# DATASET EXTRACT:
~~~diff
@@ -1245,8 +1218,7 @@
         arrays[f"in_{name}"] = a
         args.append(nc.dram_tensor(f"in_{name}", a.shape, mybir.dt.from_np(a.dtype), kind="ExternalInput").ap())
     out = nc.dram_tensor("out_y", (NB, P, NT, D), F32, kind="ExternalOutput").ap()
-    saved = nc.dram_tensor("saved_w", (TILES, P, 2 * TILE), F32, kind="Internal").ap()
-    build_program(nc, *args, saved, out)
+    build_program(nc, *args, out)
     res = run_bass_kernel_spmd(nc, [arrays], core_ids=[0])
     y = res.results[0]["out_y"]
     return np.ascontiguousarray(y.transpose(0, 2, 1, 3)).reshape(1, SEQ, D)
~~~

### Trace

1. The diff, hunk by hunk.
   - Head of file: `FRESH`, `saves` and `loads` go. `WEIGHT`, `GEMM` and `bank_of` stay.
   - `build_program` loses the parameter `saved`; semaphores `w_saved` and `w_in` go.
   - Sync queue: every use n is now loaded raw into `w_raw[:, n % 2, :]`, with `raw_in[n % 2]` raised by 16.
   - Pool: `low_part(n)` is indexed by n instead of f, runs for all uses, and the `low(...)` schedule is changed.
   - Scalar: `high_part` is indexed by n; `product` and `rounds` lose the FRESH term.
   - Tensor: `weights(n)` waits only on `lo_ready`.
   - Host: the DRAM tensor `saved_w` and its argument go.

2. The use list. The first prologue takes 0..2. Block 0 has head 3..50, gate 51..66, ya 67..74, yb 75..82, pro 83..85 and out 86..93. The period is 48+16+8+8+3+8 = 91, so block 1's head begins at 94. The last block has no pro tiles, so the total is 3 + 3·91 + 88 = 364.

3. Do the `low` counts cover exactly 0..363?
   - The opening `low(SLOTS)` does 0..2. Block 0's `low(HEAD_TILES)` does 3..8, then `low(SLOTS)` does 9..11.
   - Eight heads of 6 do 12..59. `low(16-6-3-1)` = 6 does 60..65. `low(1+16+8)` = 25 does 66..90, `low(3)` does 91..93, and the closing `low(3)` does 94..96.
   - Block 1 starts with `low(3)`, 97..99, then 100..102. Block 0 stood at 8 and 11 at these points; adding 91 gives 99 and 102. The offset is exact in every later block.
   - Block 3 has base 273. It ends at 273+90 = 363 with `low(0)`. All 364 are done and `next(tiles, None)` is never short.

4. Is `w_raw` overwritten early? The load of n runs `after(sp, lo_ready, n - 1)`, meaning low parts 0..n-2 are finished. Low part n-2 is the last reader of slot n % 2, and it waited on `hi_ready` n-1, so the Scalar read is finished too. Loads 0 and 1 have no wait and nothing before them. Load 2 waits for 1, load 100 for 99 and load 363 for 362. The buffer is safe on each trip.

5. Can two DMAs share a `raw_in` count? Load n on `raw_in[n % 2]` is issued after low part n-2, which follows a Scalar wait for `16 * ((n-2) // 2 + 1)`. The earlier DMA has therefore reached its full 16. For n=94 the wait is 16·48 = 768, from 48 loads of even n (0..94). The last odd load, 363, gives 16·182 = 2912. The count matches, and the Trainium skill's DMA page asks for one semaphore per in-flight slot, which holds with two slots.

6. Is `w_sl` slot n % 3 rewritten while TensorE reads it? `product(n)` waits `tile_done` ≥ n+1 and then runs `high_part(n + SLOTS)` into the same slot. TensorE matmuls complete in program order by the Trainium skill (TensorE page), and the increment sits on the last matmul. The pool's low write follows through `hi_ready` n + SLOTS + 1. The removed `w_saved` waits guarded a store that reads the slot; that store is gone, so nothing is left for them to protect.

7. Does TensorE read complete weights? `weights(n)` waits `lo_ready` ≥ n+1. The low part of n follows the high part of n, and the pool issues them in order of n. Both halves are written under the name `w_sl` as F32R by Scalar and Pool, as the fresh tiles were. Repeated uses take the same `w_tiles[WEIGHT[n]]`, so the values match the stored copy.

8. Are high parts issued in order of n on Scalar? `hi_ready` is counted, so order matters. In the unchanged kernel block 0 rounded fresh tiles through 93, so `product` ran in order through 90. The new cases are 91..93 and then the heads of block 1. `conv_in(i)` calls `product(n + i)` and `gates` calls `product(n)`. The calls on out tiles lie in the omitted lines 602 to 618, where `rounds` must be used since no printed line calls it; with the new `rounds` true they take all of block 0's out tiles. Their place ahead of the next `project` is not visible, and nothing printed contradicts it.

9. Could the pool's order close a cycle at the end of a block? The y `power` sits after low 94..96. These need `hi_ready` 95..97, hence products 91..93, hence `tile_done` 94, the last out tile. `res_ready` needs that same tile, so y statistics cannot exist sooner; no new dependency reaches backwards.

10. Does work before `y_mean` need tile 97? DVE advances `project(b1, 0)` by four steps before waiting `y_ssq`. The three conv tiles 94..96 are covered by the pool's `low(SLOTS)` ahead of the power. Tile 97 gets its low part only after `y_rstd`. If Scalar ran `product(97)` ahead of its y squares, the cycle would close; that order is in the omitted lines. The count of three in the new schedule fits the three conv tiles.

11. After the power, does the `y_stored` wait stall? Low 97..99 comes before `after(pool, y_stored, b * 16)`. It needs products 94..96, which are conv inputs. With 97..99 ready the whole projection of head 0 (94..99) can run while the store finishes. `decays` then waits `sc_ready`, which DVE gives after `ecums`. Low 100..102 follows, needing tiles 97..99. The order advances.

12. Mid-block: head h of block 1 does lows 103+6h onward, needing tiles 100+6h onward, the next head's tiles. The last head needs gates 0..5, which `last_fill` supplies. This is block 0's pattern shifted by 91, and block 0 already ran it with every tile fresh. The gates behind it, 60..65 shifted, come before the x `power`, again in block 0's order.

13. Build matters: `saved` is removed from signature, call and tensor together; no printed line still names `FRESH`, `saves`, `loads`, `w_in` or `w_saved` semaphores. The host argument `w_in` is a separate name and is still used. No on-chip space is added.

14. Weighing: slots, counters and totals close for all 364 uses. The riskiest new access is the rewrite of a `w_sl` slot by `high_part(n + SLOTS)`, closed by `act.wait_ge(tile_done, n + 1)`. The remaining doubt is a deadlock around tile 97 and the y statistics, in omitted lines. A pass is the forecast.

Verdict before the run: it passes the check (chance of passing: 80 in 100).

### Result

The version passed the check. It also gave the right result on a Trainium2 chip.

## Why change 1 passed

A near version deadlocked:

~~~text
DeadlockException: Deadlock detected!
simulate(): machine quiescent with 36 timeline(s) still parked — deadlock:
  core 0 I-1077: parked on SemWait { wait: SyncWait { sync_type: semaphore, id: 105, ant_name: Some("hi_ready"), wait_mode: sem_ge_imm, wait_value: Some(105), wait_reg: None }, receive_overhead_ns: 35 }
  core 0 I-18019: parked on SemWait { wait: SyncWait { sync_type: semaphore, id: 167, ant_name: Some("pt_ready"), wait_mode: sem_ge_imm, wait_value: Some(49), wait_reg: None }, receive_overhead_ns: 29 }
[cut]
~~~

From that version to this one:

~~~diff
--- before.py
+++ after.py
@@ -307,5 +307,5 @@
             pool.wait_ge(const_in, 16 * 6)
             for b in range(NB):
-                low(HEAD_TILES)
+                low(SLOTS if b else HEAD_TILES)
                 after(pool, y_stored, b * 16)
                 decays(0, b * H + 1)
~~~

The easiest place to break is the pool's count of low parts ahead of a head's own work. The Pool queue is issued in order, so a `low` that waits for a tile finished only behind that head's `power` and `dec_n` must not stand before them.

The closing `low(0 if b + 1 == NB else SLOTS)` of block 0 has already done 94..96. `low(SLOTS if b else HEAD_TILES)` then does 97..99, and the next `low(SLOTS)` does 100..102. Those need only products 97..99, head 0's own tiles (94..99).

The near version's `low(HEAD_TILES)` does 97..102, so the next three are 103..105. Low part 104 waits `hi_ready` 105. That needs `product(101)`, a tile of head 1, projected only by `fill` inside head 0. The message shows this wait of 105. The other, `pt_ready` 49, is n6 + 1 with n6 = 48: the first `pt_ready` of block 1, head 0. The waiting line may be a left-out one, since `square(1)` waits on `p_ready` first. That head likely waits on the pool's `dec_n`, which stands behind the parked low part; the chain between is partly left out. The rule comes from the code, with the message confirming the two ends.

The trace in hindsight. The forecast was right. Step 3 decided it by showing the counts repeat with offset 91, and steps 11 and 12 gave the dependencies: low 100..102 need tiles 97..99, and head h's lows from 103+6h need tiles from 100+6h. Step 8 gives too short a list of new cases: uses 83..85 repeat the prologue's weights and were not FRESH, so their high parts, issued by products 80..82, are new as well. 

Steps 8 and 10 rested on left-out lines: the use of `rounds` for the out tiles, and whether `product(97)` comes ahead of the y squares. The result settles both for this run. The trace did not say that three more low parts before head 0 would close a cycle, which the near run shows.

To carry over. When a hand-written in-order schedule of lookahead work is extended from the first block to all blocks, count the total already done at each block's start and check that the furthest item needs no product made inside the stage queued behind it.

# EXERCISE REQUIREMENTS:
Everything from the first line of the entries above through the line with "waits only on" is to be reproduced exactly, and nothing else.

# SOLUTION:
~~~diff
@@ -1245,8 +1218,7 @@
         arrays[f"in_{name}"] = a
         args.append(nc.dram_tensor(f"in_{name}", a.shape, mybir.dt.from_np(a.dtype), kind="ExternalInput").ap())
     out = nc.dram_tensor("out_y", (NB, P, NT, D), F32, kind="ExternalOutput").ap()
-    saved = nc.dram_tensor("saved_w", (TILES, P, 2 * TILE), F32, kind="Internal").ap()
-    build_program(nc, *args, saved, out)
+    build_program(nc, *args, out)
     res = run_bass_kernel_spmd(nc, [arrays], core_ids=[0])
     y = res.results[0]["out_y"]
     return np.ascontiguousarray(y.transpose(0, 2, 1, 3)).reshape(1, SEQ, D)
~~~

### Trace

1. The diff, hunk by hunk.
   - Head of file: `FRESH`, `saves` and `loads` go. `WEIGHT`, `GEMM` and `bank_of` stay.
   - `build_program` loses the parameter `saved`; semaphores `w_saved` and `w_in` go.
   - Sync queue: every use n is now loaded raw into `w_raw[:, n % 2, :]`, with `raw_in[n % 2]` raised by 16.
   - Pool: `low_part(n)` is indexed by n instead of f, runs for all uses, and the `low(...)` schedule is changed.
   - Scalar: `high_part` is indexed by n; `product` and `rounds` lose the FRESH term.
   - Tensor: `weights(n)` waits only on `lo_ready`.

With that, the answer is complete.